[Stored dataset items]
↓↓↓
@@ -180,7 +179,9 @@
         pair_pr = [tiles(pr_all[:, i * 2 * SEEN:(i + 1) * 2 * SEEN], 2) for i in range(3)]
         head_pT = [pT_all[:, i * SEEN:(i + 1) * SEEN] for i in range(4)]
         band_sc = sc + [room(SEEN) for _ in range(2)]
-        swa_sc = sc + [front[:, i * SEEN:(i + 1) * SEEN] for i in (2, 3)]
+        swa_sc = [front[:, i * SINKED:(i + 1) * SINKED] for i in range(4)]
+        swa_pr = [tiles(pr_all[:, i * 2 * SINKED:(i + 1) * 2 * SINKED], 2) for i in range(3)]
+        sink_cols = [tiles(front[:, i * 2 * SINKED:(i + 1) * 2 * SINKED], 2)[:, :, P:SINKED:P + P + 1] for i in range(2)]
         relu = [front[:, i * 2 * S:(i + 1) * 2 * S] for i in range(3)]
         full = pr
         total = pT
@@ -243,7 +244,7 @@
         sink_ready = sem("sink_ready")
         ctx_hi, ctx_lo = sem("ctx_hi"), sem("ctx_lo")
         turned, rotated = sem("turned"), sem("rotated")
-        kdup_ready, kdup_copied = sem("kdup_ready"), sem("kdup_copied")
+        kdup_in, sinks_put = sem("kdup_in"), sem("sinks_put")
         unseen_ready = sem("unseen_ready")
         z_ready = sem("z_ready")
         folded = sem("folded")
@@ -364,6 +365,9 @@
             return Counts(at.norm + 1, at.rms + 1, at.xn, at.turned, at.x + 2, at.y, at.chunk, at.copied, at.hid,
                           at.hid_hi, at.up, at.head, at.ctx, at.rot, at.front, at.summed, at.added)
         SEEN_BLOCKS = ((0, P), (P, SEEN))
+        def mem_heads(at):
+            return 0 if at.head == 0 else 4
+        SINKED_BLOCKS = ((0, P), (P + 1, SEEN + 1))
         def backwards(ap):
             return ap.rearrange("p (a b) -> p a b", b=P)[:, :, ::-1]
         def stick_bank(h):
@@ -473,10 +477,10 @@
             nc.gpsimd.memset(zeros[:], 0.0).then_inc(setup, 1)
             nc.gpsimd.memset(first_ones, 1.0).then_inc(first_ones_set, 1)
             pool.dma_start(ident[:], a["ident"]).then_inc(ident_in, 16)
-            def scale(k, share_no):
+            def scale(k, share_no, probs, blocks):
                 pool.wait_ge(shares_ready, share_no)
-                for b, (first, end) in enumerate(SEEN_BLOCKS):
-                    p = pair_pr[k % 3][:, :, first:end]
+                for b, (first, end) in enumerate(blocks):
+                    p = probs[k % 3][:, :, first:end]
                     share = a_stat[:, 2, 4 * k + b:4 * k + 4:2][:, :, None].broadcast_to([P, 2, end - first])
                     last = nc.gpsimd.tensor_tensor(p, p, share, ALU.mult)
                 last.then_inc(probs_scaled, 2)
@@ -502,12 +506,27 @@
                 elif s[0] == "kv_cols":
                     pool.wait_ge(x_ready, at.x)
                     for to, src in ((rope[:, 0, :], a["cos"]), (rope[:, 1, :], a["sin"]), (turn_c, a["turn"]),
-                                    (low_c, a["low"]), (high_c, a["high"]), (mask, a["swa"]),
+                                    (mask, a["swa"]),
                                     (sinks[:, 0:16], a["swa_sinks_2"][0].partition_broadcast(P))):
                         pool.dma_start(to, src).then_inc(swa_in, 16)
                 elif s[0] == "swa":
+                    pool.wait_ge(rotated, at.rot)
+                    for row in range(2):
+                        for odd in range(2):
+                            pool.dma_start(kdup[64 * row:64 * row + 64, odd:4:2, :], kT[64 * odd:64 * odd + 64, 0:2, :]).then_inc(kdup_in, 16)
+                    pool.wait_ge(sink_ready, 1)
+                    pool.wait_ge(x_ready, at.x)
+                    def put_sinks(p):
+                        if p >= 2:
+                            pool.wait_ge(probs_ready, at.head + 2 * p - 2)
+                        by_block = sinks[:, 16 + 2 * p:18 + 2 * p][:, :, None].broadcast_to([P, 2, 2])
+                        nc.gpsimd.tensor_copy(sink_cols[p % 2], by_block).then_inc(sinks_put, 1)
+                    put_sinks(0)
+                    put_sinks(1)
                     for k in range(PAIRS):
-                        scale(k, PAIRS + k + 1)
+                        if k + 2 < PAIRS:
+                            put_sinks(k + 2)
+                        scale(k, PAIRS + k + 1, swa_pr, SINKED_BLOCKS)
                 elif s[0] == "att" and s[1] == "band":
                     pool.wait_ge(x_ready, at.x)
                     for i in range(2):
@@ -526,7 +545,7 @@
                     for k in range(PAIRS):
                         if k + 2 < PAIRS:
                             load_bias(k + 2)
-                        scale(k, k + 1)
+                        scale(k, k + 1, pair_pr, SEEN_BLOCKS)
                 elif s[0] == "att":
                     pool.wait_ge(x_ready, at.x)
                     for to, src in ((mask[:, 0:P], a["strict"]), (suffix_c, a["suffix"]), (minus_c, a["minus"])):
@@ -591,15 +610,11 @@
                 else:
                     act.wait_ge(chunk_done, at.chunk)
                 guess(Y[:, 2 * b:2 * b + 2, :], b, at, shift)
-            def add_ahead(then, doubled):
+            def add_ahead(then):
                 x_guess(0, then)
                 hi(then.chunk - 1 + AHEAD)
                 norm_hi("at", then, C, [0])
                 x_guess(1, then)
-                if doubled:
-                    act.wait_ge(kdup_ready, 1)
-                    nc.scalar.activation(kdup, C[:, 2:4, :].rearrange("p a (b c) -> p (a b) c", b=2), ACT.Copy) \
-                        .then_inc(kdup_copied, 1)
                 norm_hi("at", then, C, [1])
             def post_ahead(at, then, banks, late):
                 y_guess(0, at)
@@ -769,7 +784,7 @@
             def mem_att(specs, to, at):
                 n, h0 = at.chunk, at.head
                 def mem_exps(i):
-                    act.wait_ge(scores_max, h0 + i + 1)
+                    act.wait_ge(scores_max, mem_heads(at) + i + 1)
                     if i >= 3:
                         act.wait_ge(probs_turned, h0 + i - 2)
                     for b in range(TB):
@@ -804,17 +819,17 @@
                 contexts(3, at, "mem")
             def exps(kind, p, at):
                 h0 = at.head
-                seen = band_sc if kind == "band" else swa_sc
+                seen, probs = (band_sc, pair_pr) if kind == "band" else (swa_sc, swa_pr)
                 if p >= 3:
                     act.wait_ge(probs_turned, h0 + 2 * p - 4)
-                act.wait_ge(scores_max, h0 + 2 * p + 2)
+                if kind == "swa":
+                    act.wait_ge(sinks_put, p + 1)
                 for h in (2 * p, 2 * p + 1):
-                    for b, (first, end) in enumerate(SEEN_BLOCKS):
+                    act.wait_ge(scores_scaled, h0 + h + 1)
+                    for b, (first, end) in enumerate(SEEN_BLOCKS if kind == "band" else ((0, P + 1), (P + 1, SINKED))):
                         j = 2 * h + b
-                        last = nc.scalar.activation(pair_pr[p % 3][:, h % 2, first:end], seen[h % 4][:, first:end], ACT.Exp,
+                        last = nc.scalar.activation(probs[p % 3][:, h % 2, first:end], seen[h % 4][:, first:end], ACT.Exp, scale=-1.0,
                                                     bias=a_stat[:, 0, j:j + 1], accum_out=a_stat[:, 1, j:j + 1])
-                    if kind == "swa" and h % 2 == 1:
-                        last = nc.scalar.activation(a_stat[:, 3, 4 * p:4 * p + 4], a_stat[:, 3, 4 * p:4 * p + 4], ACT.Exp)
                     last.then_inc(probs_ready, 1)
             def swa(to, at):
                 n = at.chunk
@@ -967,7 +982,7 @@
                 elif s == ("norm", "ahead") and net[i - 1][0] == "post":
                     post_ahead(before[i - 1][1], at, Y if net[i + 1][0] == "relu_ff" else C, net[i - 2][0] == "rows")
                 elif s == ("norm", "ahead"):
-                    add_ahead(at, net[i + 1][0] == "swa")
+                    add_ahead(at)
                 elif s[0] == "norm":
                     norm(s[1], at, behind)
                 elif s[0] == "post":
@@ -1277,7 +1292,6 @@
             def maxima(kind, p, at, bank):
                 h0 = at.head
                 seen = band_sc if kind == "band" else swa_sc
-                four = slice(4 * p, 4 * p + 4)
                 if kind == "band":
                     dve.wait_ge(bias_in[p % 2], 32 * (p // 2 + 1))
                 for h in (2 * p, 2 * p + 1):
↑↑↑
Exercise prompt ▸ Wherever a line in the data above contains the word "gpsimd", copy that line.

Answer to this task ▸
             nc.gpsimd.memset(zeros[:], 0.0).then_inc(setup, 1)
             nc.gpsimd.memset(first_ones, 1.0).then_inc(first_ones_set, 1)
                     last = nc.gpsimd.tensor_tensor(p, p, share, ALU.mult)
+                        nc.gpsimd.tensor_copy(sink_cols[p % 2], by_block).then_inc(sinks_put, 1)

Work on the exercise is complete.